■ DATA ■
══════════

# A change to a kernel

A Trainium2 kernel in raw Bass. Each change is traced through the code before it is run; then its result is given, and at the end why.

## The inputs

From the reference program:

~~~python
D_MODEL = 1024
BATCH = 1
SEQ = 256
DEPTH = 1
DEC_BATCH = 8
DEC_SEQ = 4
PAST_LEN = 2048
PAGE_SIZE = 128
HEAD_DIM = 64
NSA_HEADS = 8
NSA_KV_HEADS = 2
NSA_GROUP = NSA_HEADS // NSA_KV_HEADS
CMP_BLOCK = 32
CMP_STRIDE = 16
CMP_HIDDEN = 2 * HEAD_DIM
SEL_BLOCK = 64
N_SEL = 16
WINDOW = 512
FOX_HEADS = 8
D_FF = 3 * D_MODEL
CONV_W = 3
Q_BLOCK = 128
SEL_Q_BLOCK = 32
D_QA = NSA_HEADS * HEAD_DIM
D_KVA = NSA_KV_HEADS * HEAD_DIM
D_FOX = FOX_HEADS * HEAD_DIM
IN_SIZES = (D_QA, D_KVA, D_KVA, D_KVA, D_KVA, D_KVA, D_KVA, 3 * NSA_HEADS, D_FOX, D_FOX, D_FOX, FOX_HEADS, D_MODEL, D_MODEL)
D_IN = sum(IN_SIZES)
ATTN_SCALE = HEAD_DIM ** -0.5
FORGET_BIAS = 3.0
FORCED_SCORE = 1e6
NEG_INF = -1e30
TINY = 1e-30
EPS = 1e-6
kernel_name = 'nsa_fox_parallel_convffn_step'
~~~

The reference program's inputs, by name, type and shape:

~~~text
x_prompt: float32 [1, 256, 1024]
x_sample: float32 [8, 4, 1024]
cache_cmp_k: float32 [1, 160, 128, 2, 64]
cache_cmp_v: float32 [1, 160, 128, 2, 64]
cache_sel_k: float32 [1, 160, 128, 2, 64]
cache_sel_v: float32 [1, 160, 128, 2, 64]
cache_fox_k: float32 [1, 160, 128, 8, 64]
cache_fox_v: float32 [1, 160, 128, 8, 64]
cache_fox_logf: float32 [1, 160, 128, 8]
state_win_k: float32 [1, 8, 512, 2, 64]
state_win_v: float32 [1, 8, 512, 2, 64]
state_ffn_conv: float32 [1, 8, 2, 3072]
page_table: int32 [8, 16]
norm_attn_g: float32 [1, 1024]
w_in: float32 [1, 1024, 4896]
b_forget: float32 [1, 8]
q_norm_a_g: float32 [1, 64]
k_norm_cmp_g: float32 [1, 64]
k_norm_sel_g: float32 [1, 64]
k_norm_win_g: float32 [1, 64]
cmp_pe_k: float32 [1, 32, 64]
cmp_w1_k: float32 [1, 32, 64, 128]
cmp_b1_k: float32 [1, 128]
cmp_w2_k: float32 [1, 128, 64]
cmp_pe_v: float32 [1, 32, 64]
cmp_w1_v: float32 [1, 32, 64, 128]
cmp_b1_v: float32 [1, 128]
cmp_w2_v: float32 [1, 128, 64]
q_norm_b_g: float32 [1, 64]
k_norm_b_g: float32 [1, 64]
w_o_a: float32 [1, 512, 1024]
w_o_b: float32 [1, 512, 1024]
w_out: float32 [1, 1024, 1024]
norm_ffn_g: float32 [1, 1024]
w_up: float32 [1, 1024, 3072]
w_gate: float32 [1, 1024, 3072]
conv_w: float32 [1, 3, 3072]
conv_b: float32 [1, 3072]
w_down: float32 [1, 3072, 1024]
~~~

══════════

■ WHAT TO WORK ON ■
An exact copy of all the records is the expected answer.

■ OUTPUT OF THE TASK ■
# A change to a kernel

A Trainium2 kernel in raw Bass. Each change is traced through the code before it is run; then its result is given, and at the end why.

## The inputs

From the reference program:

~~~python
D_MODEL = 1024
BATCH = 1
SEQ = 256
DEPTH = 1
DEC_BATCH = 8
DEC_SEQ = 4
PAST_LEN = 2048
PAGE_SIZE = 128
HEAD_DIM = 64
NSA_HEADS = 8
NSA_KV_HEADS = 2
NSA_GROUP = NSA_HEADS // NSA_KV_HEADS
CMP_BLOCK = 32
CMP_STRIDE = 16
CMP_HIDDEN = 2 * HEAD_DIM
SEL_BLOCK = 64
N_SEL = 16
WINDOW = 512
FOX_HEADS = 8
D_FF = 3 * D_MODEL
CONV_W = 3
Q_BLOCK = 128
SEL_Q_BLOCK = 32
D_QA = NSA_HEADS * HEAD_DIM
D_KVA = NSA_KV_HEADS * HEAD_DIM
D_FOX = FOX_HEADS * HEAD_DIM
IN_SIZES = (D_QA, D_KVA, D_KVA, D_KVA, D_KVA, D_KVA, D_KVA, 3 * NSA_HEADS, D_FOX, D_FOX, D_FOX, FOX_HEADS, D_MODEL, D_MODEL)
D_IN = sum(IN_SIZES)
ATTN_SCALE = HEAD_DIM ** -0.5
FORGET_BIAS = 3.0
FORCED_SCORE = 1e6
NEG_INF = -1e30
TINY = 1e-30
EPS = 1e-6
kernel_name = 'nsa_fox_parallel_convffn_step'
~~~

The reference program's inputs, by name, type and shape:

~~~text
x_prompt: float32 [1, 256, 1024]
x_sample: float32 [8, 4, 1024]
cache_cmp_k: float32 [1, 160, 128, 2, 64]
cache_cmp_v: float32 [1, 160, 128, 2, 64]
cache_sel_k: float32 [1, 160, 128, 2, 64]
cache_sel_v: float32 [1, 160, 128, 2, 64]
cache_fox_k: float32 [1, 160, 128, 8, 64]
cache_fox_v: float32 [1, 160, 128, 8, 64]
cache_fox_logf: float32 [1, 160, 128, 8]
state_win_k: float32 [1, 8, 512, 2, 64]
state_win_v: float32 [1, 8, 512, 2, 64]
state_ffn_conv: float32 [1, 8, 2, 3072]
page_table: int32 [8, 16]
norm_attn_g: float32 [1, 1024]
w_in: float32 [1, 1024, 4896]
b_forget: float32 [1, 8]
q_norm_a_g: float32 [1, 64]
k_norm_cmp_g: float32 [1, 64]
k_norm_sel_g: float32 [1, 64]
k_norm_win_g: float32 [1, 64]
cmp_pe_k: float32 [1, 32, 64]
cmp_w1_k: float32 [1, 32, 64, 128]
cmp_b1_k: float32 [1, 128]
cmp_w2_k: float32 [1, 128, 64]
cmp_pe_v: float32 [1, 32, 64]
cmp_w1_v: float32 [1, 32, 64, 128]
cmp_b1_v: float32 [1, 128]
cmp_w2_v: float32 [1, 128, 64]
q_norm_b_g: float32 [1, 64]
k_norm_b_g: float32 [1, 64]
w_o_a: float32 [1, 512, 1024]
w_o_b: float32 [1, 512, 1024]
w_out: float32 [1, 1024, 1024]
norm_ffn_g: float32 [1, 1024]
w_up: float32 [1, 1024, 3072]
w_gate: float32 [1, 1024, 3072]
conv_w: float32 [1, 3, 3072]
conv_b: float32 [1, 3072]
w_down: float32 [1, 3072, 1024]
~~~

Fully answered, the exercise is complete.